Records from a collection

·····

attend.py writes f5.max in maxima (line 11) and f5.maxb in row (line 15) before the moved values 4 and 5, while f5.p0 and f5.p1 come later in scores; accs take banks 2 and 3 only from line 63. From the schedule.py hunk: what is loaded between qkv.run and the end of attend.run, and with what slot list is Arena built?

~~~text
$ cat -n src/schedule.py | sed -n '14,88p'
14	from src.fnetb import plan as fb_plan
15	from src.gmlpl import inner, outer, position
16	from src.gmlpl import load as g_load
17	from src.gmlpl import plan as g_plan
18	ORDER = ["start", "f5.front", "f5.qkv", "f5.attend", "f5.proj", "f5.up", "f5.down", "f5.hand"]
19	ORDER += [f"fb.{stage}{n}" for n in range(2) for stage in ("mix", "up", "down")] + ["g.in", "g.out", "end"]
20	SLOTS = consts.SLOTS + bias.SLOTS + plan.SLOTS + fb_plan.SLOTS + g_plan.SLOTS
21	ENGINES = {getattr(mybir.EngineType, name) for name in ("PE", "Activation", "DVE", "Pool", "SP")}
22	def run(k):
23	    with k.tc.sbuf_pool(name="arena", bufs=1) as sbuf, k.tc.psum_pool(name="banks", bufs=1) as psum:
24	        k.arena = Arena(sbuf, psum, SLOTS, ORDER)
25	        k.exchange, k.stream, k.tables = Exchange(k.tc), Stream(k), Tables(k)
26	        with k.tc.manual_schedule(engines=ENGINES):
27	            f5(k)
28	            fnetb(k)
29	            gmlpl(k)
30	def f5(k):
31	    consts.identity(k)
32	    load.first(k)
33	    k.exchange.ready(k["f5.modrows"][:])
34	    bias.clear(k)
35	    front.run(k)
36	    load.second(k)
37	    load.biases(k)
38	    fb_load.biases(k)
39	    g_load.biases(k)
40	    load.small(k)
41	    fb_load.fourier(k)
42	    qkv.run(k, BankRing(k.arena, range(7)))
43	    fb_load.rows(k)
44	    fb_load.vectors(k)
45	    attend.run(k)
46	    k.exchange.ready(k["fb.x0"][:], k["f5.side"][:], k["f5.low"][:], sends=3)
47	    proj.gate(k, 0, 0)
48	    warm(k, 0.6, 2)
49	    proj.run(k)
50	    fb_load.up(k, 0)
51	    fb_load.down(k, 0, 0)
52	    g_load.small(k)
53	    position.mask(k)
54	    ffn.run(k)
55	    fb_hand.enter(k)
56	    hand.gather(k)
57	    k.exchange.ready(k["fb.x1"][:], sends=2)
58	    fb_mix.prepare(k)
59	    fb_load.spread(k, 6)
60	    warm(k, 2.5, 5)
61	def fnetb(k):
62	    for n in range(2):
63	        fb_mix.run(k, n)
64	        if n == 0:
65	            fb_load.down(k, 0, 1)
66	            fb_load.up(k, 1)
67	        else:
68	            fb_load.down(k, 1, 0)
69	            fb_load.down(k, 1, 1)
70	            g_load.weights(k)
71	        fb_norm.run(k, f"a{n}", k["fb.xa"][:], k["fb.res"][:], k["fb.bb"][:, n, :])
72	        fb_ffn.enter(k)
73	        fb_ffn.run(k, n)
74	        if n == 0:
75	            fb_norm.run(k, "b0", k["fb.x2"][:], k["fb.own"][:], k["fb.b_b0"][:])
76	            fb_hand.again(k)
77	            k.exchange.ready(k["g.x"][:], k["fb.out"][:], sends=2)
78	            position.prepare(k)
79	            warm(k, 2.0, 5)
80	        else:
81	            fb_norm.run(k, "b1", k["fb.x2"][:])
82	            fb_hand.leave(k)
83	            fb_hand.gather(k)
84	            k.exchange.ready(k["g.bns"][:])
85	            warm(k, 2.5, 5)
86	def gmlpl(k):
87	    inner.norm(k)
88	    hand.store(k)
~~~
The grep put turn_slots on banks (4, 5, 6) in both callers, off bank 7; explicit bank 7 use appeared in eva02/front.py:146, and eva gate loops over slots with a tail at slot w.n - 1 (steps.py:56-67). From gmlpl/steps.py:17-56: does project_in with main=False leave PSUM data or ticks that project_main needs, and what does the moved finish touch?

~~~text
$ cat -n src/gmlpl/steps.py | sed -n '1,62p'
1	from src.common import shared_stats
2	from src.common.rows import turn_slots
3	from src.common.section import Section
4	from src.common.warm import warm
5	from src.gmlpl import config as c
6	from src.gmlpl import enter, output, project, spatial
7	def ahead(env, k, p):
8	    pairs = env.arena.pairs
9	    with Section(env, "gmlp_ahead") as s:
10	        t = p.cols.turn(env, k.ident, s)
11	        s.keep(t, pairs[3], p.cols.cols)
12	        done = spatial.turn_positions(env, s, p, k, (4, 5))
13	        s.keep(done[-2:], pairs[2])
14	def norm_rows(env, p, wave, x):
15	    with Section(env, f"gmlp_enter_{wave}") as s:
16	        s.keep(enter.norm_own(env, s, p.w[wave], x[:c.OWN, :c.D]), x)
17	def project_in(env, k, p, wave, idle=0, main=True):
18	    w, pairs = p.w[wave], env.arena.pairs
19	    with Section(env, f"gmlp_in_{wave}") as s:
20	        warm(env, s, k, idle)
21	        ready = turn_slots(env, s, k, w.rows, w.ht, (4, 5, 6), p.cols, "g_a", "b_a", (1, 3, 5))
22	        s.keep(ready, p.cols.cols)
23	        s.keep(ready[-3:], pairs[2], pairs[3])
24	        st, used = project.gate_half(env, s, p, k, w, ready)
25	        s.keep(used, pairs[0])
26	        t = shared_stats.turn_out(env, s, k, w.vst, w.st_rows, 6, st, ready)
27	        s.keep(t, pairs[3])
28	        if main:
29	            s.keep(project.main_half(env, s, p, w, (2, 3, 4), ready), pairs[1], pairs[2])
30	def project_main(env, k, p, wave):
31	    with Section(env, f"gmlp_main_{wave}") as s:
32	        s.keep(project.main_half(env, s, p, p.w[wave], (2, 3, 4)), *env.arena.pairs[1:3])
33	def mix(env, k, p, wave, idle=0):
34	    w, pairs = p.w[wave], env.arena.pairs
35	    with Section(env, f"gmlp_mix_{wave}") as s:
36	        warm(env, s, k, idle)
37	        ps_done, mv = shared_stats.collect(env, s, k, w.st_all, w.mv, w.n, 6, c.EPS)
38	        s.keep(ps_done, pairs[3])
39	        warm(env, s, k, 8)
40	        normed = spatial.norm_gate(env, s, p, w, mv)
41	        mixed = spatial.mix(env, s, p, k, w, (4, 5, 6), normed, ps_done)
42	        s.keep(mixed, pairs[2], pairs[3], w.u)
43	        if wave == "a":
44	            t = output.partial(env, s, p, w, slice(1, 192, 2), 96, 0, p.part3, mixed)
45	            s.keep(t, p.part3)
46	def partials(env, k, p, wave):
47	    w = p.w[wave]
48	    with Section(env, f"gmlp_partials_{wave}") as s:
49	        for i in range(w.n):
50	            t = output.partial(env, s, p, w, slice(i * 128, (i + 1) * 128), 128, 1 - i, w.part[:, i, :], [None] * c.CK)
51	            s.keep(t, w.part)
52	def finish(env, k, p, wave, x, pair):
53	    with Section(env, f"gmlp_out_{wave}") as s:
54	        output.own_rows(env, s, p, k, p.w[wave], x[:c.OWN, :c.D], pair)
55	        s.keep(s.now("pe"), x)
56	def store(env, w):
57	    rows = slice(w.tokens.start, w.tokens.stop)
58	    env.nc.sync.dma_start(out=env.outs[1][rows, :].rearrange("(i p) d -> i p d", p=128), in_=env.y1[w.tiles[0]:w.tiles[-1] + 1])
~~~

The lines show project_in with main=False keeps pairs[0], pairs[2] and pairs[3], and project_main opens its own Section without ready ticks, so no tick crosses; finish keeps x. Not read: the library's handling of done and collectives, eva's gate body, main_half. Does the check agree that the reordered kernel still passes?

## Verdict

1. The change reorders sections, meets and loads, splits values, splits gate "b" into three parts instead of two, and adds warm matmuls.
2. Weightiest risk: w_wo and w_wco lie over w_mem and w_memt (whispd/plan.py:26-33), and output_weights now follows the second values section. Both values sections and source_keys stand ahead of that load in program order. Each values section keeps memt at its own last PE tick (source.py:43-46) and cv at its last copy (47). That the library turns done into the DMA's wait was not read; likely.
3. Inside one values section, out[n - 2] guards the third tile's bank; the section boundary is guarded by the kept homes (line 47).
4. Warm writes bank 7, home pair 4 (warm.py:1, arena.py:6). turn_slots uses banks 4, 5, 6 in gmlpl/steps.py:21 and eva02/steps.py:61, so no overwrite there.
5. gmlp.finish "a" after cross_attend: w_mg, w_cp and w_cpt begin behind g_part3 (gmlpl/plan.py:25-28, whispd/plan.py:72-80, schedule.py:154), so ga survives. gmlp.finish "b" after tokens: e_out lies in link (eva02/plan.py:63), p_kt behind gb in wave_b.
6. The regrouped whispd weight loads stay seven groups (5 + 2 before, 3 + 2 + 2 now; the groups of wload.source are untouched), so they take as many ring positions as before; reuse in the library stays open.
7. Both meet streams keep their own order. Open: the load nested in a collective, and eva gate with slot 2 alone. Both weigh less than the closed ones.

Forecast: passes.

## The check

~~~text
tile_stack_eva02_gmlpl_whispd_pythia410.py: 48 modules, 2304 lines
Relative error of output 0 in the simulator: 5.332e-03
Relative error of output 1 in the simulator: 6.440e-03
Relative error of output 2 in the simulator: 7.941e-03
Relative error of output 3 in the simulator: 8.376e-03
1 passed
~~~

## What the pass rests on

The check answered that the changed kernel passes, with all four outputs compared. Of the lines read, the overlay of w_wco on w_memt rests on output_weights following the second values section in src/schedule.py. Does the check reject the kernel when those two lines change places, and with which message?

·····

Exercise details: Work out how many lines contain the word "plan" in the records, and answer with the number only.

Task solution: 5